**TASK REQUIREMENTS**:
Find the line with "1. The hunks, in order." in the records below. Copy it and every line after it, up to and including the line with "- The destination is".

━━━━━ SUPPLIED DATA

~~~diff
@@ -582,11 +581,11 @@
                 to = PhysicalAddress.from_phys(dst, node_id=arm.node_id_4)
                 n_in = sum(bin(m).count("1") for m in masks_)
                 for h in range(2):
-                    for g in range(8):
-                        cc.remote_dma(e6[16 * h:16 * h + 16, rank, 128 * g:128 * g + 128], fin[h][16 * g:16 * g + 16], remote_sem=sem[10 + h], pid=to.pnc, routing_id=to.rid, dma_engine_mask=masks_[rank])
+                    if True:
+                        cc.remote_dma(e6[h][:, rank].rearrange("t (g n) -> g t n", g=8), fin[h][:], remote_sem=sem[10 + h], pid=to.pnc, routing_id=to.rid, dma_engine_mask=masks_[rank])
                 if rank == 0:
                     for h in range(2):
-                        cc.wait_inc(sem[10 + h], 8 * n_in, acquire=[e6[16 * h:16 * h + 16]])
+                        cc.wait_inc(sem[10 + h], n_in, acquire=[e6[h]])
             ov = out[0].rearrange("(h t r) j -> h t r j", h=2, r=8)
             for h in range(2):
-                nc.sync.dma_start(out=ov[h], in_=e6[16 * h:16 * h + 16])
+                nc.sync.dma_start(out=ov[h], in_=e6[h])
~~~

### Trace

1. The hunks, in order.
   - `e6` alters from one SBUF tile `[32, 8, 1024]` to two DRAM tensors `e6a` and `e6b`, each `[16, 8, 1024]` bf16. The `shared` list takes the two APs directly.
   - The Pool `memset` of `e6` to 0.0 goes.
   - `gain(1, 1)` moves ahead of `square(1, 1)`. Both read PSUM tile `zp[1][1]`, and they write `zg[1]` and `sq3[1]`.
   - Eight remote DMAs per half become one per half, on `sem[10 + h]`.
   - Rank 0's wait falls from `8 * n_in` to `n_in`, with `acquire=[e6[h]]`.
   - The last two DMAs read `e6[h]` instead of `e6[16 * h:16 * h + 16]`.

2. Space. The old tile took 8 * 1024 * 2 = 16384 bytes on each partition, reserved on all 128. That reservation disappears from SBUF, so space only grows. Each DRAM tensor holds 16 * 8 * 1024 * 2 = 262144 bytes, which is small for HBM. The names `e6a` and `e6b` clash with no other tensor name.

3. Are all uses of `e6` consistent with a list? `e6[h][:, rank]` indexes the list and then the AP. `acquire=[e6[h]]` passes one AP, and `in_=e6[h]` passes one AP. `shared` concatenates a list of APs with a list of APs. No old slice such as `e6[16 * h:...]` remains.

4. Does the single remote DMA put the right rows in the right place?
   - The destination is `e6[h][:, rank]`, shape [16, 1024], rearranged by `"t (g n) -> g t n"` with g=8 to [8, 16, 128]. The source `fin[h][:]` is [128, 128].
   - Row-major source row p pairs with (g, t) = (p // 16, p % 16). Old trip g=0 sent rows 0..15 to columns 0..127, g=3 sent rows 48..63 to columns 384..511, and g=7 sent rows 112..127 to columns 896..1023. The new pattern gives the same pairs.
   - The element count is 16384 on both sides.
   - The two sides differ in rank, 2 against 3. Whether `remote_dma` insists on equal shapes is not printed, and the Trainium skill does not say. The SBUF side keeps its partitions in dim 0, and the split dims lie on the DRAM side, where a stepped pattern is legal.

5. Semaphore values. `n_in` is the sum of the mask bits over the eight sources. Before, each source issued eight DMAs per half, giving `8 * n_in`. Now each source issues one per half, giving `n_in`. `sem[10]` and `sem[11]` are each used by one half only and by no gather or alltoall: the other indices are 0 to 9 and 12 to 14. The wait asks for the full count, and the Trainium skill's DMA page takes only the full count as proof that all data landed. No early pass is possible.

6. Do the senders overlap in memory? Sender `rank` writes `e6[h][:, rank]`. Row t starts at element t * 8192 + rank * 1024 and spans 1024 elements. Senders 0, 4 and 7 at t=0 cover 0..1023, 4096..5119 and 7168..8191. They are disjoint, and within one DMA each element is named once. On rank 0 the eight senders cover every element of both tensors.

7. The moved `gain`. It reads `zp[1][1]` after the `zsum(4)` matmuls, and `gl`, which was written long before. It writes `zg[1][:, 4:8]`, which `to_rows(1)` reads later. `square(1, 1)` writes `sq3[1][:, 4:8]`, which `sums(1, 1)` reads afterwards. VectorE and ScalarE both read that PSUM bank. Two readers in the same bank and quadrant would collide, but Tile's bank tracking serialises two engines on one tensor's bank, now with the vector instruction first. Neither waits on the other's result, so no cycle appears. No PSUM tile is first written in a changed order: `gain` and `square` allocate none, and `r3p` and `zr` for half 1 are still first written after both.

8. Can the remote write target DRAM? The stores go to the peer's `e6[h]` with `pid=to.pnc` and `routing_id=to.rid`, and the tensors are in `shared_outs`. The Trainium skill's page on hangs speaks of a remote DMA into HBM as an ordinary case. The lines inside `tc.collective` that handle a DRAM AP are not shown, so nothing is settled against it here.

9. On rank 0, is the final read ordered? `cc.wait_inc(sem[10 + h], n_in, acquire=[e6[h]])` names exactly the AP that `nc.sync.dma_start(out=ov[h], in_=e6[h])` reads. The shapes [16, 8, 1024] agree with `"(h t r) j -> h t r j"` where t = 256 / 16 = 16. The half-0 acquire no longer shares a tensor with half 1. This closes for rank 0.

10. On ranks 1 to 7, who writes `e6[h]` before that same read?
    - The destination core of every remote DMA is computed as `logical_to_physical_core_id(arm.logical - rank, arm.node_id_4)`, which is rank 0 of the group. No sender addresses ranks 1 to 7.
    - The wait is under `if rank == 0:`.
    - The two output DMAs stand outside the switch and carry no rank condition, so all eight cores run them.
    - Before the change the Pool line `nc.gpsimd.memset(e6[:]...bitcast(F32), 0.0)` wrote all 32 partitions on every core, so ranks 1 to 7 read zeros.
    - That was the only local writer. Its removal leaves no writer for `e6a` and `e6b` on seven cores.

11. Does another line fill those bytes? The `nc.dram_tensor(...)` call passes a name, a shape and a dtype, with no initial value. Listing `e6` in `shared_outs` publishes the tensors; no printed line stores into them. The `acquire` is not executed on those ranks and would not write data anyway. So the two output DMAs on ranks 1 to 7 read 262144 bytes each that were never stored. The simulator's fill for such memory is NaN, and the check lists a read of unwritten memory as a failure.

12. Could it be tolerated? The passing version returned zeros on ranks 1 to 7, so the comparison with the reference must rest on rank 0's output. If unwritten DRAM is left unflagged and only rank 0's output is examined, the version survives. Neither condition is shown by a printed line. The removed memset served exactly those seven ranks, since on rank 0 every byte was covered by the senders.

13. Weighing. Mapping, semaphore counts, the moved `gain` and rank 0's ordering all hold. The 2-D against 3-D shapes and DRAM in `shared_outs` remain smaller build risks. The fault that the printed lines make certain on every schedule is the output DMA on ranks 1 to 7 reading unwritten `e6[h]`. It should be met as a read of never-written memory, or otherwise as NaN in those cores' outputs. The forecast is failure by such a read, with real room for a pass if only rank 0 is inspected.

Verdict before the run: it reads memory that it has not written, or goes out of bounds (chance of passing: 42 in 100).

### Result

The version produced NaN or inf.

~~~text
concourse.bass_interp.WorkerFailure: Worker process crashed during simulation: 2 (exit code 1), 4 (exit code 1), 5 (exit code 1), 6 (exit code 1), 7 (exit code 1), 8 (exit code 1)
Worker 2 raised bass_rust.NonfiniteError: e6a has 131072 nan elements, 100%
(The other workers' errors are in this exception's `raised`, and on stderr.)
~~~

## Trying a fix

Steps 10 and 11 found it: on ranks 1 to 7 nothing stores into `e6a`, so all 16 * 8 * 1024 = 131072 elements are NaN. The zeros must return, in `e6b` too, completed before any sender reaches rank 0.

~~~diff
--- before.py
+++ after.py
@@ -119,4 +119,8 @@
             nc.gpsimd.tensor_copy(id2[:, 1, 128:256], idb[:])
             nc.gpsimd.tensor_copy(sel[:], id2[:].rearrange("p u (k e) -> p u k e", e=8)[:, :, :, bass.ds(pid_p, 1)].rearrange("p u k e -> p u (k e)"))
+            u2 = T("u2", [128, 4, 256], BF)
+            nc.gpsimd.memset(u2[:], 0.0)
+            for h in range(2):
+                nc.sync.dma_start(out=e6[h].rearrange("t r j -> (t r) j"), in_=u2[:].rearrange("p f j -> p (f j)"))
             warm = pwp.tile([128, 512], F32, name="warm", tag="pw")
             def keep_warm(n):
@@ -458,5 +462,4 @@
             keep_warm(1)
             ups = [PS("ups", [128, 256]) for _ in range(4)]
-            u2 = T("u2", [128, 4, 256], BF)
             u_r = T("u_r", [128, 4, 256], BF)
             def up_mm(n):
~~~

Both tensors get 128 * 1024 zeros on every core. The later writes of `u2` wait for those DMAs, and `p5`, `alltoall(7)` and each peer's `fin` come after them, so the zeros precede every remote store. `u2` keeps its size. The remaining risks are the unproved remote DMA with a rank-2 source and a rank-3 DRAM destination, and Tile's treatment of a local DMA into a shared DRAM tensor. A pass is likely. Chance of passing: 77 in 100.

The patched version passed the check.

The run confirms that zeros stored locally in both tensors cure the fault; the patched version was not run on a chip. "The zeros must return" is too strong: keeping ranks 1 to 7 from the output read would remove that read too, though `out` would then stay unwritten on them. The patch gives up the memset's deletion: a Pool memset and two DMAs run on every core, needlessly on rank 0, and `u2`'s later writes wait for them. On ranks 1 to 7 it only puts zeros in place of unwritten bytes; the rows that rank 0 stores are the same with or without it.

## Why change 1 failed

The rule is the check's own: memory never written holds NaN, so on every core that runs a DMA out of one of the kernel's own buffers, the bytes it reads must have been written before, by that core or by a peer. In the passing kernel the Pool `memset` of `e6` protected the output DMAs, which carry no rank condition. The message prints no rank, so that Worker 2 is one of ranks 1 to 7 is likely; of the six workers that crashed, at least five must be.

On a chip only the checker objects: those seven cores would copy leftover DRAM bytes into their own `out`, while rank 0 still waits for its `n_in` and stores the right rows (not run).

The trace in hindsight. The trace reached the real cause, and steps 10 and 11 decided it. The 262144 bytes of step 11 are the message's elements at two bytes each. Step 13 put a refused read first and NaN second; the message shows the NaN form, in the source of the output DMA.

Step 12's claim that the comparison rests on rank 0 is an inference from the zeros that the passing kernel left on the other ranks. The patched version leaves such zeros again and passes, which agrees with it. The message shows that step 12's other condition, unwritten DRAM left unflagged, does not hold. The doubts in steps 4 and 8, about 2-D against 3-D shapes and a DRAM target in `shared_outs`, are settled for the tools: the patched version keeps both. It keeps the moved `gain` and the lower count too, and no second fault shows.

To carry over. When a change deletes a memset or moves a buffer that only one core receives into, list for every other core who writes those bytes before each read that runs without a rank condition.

━━━━━━━━━━
━━━━━ SUPPLIED DATA

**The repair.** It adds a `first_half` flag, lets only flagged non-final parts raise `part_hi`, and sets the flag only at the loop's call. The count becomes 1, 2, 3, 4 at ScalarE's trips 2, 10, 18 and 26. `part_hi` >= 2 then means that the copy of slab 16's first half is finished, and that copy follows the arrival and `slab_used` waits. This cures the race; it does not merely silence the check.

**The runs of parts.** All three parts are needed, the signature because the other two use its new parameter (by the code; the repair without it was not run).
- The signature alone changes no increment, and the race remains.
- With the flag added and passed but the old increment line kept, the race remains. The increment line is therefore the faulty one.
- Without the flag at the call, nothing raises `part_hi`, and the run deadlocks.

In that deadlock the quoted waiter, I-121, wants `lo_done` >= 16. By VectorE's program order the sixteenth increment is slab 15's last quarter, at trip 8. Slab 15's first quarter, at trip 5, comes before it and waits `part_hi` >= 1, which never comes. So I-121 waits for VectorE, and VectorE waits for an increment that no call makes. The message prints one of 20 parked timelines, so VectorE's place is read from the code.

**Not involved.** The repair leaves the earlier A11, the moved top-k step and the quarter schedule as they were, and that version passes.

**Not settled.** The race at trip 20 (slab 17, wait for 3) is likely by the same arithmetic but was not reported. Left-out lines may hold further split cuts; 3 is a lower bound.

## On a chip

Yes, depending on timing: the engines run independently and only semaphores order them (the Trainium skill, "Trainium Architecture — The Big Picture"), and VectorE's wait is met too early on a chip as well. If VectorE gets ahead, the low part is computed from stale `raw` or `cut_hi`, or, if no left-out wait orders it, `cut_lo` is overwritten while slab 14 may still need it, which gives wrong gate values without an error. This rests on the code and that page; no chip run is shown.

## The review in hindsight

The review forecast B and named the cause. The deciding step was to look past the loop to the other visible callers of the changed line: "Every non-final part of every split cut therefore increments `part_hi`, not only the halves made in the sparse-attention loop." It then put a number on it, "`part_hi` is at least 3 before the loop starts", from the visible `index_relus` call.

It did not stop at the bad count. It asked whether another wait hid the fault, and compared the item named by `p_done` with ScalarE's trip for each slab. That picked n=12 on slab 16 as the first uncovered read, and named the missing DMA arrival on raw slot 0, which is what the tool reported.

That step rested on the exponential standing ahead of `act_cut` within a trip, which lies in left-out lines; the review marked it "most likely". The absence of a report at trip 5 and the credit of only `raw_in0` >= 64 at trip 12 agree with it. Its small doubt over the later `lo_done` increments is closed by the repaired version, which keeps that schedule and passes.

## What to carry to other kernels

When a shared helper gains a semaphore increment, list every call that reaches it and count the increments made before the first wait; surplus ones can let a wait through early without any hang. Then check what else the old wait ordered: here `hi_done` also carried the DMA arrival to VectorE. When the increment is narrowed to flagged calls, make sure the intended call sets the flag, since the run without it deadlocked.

━━━━━━━━━━
━━━━━ SUPPLIED DATA

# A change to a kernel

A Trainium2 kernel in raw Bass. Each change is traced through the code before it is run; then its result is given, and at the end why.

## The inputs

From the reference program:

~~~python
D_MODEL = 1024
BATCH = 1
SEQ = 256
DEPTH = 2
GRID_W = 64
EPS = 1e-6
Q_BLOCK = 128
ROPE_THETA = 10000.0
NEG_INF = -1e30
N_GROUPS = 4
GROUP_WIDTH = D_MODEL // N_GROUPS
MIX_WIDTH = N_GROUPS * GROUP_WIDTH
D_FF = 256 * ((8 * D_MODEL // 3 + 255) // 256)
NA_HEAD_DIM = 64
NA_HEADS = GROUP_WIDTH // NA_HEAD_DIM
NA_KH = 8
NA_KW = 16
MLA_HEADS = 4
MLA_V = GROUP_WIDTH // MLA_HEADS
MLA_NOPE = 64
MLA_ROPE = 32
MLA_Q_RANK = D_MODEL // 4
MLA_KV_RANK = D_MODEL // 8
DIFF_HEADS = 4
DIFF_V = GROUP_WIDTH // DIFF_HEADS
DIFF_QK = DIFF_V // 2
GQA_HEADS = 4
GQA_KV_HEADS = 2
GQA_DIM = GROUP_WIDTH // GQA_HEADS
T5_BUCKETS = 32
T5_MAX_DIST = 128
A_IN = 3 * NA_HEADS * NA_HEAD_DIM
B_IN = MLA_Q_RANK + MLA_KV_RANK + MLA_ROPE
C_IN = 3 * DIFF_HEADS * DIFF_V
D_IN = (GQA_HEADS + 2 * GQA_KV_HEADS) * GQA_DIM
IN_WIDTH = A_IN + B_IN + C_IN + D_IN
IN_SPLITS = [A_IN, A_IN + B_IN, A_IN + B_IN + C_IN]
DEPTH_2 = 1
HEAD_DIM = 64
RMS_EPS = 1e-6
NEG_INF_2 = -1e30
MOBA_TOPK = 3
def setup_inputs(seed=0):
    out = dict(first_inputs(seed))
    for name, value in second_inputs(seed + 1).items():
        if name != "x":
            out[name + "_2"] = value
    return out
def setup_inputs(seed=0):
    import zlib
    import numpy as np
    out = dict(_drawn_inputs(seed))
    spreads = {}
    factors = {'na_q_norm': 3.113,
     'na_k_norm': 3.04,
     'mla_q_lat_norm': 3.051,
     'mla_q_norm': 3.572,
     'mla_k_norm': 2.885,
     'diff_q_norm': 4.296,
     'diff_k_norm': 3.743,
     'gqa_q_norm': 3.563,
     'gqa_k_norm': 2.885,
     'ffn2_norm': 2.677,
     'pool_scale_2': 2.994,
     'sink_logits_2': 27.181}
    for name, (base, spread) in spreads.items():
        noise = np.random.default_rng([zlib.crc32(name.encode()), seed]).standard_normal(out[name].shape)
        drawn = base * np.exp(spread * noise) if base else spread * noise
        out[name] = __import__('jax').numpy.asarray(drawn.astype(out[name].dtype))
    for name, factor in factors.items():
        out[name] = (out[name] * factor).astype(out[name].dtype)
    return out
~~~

━━━━━━━━━━

**RESPONSE TO THIS EXERCISE**:
1. The hunks, in order.
   - `e6` alters from one SBUF tile `[32, 8, 1024]` to two DRAM tensors `e6a` and `e6b`, each `[16, 8, 1024]` bf16. The `shared` list takes the two APs directly.
   - The Pool `memset` of `e6` to 0.0 goes.
   - `gain(1, 1)` moves ahead of `square(1, 1)`. Both read PSUM tile `zp[1][1]`, and they write `zg[1]` and `sq3[1]`.
   - Eight remote DMAs per half become one per half, on `sem[10 + h]`.
   - Rank 0's wait falls from `8 * n_in` to `n_in`, with `acquire=[e6[h]]`.
   - The last two DMAs read `e6[h]` instead of `e6[16 * h:16 * h + 16]`.

2. Space. The old tile took 8 * 1024 * 2 = 16384 bytes on each partition, reserved on all 128. That reservation disappears from SBUF, so space only grows. Each DRAM tensor holds 16 * 8 * 1024 * 2 = 262144 bytes, which is small for HBM. The names `e6a` and `e6b` clash with no other tensor name.

3. Are all uses of `e6` consistent with a list? `e6[h][:, rank]` indexes the list and then the AP. `acquire=[e6[h]]` passes one AP, and `in_=e6[h]` passes one AP. `shared` concatenates a list of APs with a list of APs. No old slice such as `e6[16 * h:...]` remains.

4. Does the single remote DMA put the right rows in the right place?
   - The destination is `e6[h][:, rank]`, shape [16, 1024], rearranged by `"t (g n) -> g t n"` with g=8 to [8, 16, 128]. The source `fin[h][:]` is [128, 128].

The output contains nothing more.